Source records
--- START ---

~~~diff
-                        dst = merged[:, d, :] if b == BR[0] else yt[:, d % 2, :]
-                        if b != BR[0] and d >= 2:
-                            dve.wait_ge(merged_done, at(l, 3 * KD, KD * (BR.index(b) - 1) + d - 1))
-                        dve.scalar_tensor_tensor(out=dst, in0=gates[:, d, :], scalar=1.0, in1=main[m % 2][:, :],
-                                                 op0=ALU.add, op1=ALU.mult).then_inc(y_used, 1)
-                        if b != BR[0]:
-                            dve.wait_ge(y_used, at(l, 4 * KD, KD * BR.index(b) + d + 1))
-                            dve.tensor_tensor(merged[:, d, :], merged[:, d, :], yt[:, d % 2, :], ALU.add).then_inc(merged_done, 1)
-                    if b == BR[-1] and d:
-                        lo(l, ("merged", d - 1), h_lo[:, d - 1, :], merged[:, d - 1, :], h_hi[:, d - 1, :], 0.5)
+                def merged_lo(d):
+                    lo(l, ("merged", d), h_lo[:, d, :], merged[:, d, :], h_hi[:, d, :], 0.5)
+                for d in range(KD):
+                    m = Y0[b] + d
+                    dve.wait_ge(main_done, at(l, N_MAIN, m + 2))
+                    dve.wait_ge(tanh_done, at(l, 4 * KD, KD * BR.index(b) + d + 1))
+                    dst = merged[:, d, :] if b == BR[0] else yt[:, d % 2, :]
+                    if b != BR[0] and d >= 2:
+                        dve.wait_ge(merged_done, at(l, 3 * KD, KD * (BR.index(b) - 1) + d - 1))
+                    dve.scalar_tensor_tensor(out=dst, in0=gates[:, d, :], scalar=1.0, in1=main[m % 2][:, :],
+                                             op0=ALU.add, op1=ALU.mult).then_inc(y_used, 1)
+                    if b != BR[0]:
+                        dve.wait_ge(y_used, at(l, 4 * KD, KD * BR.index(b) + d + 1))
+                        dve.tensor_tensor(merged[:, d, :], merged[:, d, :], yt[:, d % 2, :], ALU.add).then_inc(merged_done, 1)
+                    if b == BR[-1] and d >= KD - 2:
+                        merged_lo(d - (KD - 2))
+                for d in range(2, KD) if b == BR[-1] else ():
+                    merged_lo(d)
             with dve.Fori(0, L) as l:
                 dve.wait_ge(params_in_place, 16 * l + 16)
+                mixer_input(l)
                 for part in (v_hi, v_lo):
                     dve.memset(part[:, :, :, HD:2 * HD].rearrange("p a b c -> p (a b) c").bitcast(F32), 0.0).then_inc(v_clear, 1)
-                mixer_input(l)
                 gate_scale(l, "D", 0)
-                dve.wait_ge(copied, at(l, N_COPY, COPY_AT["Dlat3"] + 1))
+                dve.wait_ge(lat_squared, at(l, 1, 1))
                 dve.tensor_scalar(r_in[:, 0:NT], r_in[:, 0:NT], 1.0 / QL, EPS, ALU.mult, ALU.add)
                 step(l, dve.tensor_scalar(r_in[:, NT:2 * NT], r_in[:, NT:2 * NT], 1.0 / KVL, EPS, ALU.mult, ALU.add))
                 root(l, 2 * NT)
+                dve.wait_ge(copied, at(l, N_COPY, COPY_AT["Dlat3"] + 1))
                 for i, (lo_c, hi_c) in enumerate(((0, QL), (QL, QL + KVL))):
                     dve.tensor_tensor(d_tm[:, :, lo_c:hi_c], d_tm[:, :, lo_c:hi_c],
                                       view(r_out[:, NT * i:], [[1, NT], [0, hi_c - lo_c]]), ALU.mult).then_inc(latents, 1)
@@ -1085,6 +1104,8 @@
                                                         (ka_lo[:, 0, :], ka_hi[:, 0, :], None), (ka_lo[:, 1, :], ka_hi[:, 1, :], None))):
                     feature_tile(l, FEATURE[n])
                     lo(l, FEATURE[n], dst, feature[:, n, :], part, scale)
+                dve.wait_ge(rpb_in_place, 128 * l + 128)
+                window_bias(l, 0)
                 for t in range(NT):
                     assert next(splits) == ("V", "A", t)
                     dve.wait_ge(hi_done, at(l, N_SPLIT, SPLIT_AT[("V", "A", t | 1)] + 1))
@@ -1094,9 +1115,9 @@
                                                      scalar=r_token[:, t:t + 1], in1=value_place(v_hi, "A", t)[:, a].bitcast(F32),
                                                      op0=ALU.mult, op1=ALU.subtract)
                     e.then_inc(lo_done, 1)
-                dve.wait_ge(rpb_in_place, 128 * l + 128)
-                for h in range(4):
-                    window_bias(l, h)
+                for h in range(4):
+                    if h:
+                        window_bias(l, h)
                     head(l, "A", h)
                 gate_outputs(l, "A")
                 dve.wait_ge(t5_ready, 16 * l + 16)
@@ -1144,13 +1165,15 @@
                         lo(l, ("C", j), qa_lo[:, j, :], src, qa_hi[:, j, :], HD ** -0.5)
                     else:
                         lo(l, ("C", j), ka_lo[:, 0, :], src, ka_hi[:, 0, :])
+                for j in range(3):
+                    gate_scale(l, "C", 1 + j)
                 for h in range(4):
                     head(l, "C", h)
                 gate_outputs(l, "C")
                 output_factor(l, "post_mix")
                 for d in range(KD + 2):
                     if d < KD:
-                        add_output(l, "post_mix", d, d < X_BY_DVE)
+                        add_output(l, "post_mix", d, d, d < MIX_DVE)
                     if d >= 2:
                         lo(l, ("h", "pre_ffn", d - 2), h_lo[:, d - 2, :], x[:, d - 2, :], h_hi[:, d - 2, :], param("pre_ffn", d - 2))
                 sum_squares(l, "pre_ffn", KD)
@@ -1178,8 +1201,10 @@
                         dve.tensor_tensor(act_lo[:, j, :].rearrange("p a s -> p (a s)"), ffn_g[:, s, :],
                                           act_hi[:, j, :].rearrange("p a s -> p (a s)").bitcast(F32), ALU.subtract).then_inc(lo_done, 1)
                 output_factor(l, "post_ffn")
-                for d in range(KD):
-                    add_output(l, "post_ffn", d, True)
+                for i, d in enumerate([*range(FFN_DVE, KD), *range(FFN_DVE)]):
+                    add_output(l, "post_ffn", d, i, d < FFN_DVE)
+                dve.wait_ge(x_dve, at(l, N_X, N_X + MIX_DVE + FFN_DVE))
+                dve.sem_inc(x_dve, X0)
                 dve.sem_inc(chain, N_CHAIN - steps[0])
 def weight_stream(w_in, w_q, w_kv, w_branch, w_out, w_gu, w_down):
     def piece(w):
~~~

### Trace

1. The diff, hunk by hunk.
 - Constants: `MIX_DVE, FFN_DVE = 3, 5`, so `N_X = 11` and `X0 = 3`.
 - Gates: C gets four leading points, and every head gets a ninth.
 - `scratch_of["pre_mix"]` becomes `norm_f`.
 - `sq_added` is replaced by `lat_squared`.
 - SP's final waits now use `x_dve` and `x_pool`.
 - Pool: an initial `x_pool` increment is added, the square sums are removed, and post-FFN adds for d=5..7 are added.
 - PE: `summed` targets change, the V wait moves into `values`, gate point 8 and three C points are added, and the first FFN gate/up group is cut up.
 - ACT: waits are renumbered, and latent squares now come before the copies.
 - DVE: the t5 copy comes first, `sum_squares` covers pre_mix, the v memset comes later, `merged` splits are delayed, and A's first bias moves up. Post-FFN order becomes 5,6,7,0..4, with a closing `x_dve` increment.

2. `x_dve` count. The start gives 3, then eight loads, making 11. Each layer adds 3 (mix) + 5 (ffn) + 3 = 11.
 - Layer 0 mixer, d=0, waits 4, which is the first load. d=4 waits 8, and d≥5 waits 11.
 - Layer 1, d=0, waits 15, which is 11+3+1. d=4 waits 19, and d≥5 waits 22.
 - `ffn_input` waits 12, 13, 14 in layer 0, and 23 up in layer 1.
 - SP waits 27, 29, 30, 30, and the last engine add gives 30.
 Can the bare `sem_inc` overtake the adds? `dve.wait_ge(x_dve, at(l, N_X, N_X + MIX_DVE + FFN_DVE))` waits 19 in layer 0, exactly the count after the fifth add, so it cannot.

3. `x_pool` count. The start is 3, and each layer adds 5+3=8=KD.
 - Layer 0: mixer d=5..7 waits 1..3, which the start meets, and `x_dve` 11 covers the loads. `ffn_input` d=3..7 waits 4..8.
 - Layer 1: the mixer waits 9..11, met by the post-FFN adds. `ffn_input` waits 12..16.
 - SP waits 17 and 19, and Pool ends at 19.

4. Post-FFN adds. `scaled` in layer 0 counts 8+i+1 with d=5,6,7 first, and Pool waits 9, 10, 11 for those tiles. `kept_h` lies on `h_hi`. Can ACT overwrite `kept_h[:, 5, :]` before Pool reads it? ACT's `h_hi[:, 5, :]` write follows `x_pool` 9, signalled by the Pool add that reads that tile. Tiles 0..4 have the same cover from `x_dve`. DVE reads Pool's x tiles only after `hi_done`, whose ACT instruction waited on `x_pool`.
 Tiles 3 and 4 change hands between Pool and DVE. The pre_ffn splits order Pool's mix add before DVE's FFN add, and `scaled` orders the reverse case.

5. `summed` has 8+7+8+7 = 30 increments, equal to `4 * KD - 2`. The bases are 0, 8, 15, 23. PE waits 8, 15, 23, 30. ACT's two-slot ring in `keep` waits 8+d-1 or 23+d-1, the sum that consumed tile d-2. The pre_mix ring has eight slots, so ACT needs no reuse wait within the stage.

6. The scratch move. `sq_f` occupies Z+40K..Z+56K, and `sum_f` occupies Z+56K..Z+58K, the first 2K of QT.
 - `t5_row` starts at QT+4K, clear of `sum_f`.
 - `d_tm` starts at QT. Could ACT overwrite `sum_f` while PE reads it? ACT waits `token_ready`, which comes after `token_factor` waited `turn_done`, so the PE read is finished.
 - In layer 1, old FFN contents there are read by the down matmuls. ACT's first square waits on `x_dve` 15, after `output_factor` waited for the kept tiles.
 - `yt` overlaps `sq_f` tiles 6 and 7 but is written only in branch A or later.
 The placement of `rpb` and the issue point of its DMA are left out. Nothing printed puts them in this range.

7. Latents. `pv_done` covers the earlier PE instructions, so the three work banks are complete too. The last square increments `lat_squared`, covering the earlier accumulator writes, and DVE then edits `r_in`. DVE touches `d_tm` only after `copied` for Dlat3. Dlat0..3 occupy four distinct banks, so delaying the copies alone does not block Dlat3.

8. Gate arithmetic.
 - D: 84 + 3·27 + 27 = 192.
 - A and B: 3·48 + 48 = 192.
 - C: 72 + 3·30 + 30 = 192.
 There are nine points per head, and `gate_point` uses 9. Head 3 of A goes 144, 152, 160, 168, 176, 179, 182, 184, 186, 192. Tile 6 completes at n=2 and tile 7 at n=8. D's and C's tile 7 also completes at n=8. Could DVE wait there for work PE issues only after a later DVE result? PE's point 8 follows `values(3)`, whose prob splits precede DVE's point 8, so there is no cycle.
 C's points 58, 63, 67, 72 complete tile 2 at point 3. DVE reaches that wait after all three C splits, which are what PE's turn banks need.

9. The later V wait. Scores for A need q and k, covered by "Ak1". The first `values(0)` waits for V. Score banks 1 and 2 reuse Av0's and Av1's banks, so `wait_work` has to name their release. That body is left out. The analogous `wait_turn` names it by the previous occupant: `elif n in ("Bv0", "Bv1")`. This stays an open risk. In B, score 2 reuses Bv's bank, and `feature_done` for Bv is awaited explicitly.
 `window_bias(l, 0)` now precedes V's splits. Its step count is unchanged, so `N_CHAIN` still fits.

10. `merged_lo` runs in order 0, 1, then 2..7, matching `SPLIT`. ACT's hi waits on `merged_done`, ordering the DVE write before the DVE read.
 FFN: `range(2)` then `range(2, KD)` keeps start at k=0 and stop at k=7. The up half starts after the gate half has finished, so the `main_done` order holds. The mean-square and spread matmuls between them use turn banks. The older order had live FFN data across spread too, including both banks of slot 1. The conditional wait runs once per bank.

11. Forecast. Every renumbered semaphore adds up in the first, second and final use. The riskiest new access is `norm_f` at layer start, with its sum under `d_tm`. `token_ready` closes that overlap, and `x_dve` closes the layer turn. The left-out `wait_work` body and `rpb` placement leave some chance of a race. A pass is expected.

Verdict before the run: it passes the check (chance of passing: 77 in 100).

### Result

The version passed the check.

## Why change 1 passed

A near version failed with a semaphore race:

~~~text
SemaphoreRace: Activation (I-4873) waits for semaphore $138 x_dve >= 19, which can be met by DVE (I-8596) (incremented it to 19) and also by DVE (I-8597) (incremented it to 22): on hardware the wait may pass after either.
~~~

--- END ---

A single number is the whole answer: report how many lines in the data above include the word "gives".

→ **YOUR SOLUTION**
2